[Dataset excerpts]
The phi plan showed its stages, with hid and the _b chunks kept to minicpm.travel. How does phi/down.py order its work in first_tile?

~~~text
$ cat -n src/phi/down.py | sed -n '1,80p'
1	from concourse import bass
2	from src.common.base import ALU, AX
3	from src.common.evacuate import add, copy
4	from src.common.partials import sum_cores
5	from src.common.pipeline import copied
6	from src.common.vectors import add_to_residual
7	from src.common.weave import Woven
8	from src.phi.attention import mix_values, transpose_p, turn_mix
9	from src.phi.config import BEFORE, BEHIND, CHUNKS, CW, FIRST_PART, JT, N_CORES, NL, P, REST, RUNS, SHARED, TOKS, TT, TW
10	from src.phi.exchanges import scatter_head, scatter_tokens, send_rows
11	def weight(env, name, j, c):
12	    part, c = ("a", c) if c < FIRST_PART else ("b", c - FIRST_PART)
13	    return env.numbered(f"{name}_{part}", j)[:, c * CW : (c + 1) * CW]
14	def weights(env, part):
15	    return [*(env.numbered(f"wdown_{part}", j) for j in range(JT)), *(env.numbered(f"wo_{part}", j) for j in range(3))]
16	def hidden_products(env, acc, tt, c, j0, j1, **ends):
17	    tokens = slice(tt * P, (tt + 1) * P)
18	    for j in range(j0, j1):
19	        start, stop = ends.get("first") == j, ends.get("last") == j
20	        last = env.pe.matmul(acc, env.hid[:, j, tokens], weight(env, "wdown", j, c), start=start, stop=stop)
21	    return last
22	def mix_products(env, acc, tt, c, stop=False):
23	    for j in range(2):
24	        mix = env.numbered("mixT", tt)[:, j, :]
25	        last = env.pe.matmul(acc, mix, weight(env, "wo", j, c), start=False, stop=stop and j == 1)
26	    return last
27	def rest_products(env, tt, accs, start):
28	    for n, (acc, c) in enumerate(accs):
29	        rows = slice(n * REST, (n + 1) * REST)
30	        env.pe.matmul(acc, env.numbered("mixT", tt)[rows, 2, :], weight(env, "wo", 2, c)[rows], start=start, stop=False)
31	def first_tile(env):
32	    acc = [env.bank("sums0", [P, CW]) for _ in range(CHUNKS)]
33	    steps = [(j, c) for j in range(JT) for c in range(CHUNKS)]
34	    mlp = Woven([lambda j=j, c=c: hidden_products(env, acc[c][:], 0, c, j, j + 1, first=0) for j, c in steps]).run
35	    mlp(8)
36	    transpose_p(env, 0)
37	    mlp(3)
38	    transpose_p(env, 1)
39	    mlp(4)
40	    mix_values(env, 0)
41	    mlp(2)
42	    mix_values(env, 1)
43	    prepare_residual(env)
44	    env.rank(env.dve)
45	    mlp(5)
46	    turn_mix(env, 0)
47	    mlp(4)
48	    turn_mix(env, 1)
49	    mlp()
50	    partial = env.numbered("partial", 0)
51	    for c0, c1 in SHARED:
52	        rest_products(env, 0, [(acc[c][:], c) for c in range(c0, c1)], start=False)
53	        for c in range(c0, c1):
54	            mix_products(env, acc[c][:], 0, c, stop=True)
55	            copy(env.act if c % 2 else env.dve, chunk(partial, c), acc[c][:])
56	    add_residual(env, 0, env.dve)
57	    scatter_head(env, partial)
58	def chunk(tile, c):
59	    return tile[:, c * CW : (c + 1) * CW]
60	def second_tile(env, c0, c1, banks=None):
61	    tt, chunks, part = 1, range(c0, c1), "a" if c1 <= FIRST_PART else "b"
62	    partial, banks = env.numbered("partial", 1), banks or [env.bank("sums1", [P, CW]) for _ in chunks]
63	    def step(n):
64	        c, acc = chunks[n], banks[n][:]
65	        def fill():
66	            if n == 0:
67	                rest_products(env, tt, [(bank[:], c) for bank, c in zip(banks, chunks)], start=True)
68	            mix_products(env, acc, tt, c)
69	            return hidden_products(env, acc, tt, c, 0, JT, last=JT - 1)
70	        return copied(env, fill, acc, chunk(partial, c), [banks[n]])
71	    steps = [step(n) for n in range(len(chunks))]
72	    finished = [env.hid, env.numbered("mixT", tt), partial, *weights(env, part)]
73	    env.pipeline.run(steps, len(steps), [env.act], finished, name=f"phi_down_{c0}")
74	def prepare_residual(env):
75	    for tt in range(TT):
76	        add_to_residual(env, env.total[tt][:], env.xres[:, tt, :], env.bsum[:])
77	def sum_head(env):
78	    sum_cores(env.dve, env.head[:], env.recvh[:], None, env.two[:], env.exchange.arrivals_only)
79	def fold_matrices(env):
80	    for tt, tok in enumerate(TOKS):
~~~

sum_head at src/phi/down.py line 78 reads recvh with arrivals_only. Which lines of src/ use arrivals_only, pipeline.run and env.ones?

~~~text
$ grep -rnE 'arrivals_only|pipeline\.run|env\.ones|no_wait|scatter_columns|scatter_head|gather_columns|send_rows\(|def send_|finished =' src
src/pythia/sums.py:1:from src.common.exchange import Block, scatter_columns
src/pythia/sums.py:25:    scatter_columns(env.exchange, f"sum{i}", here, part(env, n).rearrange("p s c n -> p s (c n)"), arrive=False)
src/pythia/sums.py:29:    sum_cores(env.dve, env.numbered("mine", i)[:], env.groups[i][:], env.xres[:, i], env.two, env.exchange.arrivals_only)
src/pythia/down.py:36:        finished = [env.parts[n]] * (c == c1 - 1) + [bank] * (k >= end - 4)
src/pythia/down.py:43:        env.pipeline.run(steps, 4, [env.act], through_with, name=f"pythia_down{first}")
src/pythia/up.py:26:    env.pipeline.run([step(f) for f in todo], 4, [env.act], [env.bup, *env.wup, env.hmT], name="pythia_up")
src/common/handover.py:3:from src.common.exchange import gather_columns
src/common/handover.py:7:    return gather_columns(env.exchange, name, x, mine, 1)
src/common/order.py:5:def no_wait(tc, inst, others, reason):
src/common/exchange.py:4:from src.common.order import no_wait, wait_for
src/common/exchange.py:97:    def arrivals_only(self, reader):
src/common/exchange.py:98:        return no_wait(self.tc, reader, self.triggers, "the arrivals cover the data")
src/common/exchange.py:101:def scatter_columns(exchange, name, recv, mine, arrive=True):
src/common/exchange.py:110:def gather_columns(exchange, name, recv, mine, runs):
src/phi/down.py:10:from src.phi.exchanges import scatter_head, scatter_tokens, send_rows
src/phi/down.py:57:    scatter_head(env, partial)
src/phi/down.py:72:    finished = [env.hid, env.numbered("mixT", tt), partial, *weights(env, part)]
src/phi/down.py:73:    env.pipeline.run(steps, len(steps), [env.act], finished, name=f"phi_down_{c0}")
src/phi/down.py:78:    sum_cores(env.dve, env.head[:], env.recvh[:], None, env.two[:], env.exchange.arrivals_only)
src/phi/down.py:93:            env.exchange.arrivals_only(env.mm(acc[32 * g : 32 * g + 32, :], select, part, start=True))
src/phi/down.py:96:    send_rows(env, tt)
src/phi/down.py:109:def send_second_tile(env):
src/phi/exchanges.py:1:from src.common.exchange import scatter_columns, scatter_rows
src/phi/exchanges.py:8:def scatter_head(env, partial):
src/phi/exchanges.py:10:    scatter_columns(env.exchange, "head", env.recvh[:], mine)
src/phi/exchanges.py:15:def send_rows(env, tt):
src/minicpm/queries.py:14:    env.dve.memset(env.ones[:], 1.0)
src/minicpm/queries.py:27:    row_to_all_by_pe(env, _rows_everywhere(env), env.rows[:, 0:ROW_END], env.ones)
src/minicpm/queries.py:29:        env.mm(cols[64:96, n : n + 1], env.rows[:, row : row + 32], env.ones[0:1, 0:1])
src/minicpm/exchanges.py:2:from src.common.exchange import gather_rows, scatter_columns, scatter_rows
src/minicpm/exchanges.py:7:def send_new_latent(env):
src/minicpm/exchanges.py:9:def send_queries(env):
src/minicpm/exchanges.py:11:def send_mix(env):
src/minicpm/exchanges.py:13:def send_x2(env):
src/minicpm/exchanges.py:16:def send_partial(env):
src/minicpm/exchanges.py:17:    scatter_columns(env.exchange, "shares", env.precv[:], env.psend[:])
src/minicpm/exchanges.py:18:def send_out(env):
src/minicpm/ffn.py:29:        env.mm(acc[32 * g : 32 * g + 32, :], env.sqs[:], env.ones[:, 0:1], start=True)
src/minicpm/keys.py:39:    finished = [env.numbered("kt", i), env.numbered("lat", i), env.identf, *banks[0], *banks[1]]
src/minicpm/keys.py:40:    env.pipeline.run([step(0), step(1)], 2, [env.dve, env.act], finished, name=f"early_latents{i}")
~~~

*Task objective*: Write down, word for word, the lines above from the one containing "for _ in range(CHUNKS)]" through the one containing "tt, chunks, part", both ends included.

*Your solution*:
32	    acc = [env.bank("sums0", [P, CW]) for _ in range(CHUNKS)]
33	    steps = [(j, c) for j in range(JT) for c in range(CHUNKS)]
34	    mlp = Woven([lambda j=j, c=c: hidden_products(env, acc[c][:], 0, c, j, j + 1, first=0) for j, c in steps]).run
35	    mlp(8)
36	    transpose_p(env, 0)
37	    mlp(3)
38	    transpose_p(env, 1)
39	    mlp(4)
40	    mix_values(env, 0)
41	    mlp(2)
42	    mix_values(env, 1)
43	    prepare_residual(env)
44	    env.rank(env.dve)
45	    mlp(5)
46	    turn_mix(env, 0)
47	    mlp(4)
48	    turn_mix(env, 1)
49	    mlp()
50	    partial = env.numbered("partial", 0)
51	    for c0, c1 in SHARED:
52	        rest_products(env, 0, [(acc[c][:], c) for c in range(c0, c1)], start=False)
53	        for c in range(c0, c1):
54	            mix_products(env, acc[c][:], 0, c, stop=True)
55	            copy(env.act if c % 2 else env.dve, chunk(partial, c), acc[c][:])
56	    add_residual(env, 0, env.dve)
57	    scatter_head(env, partial)
58	def chunk(tile, c):
59	    return tile[:, c * CW : (c + 1) * CW]
60	def second_tile(env, c0, c1, banks=None):
61	    tt, chunks, part = 1, range(c0, c1), "a" if c1 <= FIRST_PART else "b"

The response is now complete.